*Your instructions*:
Search the data below for the word "keep" and report how many lines contain it. Nothing but the number is needed.

*Material provided*:
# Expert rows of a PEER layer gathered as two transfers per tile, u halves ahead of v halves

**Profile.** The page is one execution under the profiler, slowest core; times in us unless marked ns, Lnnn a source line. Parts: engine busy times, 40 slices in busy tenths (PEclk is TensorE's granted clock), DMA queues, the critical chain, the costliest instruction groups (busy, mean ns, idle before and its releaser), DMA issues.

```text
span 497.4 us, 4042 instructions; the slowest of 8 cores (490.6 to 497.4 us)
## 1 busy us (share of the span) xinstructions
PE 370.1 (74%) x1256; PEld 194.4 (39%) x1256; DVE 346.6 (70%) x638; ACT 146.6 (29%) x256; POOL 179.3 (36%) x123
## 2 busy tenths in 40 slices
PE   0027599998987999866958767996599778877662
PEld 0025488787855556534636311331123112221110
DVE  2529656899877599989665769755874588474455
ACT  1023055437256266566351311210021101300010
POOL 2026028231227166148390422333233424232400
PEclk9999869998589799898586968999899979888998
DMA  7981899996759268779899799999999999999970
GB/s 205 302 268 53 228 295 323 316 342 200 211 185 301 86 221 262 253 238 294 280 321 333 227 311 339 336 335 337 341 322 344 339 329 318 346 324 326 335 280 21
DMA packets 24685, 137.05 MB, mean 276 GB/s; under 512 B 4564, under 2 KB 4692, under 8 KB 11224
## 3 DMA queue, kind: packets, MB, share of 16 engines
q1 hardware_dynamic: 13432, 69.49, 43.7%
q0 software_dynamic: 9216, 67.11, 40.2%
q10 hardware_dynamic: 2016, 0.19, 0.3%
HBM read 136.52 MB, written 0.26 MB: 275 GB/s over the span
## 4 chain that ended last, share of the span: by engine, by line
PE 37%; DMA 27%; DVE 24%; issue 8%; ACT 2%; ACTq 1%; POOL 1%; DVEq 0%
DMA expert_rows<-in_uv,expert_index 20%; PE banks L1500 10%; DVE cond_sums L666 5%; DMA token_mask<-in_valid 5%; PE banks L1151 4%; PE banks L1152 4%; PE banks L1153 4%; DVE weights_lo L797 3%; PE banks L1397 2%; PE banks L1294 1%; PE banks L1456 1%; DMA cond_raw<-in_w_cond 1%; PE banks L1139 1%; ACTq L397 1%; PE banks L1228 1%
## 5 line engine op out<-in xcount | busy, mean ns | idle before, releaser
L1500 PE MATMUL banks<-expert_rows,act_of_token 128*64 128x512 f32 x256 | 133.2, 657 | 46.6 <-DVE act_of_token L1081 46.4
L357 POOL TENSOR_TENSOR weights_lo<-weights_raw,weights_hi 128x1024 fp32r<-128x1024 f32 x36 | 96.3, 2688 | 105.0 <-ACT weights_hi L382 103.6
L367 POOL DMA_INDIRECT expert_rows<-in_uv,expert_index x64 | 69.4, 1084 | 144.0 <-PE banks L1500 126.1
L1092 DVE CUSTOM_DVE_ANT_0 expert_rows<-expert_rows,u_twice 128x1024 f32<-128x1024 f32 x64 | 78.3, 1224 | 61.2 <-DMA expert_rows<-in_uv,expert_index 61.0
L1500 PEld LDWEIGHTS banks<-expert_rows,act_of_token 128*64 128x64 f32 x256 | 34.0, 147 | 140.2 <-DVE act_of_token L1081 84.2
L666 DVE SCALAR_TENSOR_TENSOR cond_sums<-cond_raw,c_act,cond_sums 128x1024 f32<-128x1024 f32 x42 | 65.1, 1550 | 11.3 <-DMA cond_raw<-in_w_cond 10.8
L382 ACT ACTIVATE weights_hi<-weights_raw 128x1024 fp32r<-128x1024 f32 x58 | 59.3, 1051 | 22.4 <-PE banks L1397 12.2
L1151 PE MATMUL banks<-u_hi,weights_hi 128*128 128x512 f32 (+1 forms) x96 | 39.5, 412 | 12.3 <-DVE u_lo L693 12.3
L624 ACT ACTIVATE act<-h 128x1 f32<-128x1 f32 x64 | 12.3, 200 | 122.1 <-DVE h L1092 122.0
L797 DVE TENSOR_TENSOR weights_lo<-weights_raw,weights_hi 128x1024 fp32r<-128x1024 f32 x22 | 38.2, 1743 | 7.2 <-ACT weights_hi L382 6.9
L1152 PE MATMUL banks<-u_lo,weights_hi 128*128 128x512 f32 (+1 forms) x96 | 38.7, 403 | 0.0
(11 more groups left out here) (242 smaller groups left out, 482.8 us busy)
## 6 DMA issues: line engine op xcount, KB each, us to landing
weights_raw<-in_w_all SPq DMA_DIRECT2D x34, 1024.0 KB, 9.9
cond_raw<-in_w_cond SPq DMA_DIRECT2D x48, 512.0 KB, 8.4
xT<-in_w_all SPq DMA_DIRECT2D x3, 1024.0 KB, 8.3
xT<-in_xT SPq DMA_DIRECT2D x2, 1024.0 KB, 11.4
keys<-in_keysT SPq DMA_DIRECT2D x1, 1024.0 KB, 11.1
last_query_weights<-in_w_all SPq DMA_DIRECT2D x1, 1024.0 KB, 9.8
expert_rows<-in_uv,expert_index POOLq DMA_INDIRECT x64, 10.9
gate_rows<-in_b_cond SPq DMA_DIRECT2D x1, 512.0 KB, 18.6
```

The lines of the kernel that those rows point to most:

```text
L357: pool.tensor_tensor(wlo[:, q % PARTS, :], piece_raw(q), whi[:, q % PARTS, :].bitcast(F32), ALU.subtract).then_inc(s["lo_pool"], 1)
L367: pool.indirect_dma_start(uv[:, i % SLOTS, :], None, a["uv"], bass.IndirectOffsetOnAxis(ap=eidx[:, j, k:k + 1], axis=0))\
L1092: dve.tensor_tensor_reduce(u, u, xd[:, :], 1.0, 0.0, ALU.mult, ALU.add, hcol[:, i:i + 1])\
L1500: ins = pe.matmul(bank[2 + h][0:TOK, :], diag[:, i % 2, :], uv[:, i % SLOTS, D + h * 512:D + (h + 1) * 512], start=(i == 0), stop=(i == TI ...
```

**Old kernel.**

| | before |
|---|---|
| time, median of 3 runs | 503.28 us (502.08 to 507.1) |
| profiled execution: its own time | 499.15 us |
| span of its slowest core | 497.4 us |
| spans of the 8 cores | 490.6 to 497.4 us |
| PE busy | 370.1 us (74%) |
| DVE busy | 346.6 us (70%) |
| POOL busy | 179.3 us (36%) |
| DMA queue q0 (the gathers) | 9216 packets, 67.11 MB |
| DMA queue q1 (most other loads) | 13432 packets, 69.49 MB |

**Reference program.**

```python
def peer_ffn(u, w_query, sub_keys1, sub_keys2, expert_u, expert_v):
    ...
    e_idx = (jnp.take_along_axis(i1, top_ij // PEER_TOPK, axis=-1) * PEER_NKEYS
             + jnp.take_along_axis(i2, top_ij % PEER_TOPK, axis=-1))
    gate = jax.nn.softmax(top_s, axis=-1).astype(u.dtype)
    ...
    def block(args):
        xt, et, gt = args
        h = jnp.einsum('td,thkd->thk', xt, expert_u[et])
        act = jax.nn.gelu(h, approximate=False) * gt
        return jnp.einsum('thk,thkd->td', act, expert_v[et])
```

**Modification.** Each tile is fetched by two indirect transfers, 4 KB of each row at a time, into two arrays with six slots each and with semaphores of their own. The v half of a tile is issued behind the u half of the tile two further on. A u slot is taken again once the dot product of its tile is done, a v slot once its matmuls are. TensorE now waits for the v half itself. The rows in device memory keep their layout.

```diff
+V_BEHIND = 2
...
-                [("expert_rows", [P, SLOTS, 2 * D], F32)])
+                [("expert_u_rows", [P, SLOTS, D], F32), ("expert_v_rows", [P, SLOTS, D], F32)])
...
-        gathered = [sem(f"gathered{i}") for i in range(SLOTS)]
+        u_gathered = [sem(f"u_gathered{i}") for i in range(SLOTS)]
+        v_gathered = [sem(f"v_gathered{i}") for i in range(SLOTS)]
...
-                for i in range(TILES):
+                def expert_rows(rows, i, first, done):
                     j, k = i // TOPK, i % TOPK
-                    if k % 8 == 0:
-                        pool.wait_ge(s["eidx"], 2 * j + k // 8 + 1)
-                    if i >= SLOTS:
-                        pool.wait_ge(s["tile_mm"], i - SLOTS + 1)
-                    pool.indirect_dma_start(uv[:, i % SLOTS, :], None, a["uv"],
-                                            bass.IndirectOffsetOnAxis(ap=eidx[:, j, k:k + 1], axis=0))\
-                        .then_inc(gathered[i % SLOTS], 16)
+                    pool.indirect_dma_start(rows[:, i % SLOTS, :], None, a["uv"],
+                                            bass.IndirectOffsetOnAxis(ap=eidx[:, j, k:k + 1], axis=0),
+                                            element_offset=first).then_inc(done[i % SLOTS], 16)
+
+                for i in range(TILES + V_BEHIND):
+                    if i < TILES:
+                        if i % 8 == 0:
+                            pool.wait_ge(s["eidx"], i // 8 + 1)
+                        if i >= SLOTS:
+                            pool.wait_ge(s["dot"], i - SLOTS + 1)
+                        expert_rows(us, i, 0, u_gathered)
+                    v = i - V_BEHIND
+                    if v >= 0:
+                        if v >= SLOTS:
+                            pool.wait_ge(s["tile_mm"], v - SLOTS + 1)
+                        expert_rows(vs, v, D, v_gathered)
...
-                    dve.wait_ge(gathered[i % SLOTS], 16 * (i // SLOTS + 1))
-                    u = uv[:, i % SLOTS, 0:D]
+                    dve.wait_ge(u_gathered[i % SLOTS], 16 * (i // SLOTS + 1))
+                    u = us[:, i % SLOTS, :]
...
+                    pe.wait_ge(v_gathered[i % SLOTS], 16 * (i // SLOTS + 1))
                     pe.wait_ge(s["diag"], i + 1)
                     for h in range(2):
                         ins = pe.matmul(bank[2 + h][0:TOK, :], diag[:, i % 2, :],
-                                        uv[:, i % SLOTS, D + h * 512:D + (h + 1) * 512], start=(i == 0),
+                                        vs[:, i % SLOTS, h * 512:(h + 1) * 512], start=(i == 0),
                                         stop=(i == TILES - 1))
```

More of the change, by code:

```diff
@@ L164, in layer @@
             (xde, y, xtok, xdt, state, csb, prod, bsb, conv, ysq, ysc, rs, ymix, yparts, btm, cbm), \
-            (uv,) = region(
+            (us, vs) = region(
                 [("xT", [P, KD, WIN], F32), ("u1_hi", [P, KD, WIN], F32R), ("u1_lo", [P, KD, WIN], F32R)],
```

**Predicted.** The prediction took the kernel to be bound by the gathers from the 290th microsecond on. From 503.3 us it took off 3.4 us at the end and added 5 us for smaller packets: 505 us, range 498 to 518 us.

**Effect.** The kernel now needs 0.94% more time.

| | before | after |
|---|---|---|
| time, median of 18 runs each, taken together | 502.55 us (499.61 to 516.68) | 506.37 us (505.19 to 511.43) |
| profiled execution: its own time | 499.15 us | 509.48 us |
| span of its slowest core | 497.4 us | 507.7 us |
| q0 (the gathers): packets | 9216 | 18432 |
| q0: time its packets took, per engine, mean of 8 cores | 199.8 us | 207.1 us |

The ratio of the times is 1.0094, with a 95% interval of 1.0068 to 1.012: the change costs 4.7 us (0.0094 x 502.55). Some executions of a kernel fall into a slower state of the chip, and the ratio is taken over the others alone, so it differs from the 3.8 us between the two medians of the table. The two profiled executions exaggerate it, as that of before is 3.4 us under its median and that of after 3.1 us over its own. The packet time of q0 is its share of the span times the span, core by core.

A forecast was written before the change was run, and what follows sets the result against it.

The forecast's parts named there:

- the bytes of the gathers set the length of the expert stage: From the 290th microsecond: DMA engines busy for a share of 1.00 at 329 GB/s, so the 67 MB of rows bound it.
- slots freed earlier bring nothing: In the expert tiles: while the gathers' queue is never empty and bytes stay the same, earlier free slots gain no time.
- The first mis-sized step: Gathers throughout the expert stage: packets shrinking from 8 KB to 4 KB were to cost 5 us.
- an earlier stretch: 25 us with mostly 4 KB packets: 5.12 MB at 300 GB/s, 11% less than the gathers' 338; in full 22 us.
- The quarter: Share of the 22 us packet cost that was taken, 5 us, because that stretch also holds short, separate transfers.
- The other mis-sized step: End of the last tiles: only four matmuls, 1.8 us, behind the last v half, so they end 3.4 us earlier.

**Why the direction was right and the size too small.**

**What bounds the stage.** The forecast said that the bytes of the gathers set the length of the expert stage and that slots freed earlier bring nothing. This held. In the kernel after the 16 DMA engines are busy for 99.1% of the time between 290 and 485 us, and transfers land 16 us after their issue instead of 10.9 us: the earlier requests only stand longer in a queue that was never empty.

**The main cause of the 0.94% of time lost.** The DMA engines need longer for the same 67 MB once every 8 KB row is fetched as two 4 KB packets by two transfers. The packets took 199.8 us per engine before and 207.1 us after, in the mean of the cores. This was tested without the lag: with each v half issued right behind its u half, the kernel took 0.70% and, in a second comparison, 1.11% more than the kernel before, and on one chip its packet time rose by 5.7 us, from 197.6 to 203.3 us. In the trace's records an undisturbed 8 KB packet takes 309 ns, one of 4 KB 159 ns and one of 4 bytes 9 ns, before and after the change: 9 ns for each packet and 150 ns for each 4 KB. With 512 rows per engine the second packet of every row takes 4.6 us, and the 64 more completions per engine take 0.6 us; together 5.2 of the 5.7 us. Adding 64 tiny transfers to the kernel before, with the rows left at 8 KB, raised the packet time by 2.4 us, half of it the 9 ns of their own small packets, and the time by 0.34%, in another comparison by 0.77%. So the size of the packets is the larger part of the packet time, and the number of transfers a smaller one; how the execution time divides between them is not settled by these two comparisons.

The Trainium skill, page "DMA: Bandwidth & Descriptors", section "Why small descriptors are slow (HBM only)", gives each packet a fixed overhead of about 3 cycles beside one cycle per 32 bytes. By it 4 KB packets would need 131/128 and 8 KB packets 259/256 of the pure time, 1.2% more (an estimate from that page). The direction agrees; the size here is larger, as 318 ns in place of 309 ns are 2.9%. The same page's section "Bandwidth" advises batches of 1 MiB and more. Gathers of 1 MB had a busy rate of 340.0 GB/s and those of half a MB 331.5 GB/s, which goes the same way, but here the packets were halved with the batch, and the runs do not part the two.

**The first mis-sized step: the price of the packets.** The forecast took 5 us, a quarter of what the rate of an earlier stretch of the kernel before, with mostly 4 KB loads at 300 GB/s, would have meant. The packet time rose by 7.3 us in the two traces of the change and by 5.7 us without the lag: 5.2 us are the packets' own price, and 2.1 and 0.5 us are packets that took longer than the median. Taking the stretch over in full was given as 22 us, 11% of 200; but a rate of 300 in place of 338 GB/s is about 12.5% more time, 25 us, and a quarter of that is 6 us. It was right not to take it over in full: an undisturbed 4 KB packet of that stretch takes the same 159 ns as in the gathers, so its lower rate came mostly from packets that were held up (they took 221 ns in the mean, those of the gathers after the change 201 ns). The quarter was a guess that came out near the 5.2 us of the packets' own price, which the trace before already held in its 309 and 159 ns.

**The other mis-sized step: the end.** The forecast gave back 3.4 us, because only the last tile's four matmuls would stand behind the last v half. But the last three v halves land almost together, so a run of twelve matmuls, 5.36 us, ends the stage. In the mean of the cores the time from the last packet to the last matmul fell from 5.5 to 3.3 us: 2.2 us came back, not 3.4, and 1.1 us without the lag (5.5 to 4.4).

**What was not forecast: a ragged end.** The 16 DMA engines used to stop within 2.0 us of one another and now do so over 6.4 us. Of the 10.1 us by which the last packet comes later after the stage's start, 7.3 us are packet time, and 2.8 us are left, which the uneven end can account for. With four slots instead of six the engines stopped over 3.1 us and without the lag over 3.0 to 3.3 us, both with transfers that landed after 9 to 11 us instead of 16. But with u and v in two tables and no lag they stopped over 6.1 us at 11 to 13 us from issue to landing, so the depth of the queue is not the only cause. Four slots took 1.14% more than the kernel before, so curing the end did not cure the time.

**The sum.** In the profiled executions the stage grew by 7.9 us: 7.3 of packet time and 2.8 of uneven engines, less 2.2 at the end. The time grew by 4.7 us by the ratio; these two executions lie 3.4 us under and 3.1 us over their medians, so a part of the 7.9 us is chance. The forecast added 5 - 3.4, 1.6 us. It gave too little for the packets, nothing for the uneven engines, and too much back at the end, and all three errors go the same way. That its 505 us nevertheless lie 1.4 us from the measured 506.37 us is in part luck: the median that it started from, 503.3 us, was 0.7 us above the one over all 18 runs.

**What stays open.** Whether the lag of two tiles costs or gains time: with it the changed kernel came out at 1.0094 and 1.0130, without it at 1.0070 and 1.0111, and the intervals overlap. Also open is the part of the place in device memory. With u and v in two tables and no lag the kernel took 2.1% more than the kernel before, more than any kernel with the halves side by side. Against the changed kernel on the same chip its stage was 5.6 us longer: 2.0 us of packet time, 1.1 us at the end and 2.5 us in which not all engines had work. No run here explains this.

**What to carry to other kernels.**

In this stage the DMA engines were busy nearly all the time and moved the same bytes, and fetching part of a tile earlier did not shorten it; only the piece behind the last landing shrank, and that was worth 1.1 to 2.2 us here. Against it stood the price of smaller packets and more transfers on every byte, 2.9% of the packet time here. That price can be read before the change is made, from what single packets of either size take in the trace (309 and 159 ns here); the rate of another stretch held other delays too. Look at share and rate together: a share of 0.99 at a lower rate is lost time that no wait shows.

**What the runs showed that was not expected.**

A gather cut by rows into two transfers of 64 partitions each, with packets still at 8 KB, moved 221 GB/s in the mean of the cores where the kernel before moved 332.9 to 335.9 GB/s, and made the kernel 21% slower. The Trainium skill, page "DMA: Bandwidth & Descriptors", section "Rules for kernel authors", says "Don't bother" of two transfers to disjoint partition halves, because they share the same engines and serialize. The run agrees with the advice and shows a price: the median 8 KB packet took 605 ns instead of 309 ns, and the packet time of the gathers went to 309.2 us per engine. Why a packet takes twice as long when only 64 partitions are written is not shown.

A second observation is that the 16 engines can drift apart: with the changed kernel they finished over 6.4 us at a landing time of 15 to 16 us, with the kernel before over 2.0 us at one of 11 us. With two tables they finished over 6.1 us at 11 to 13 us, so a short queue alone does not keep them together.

*Answer to this problem*:
2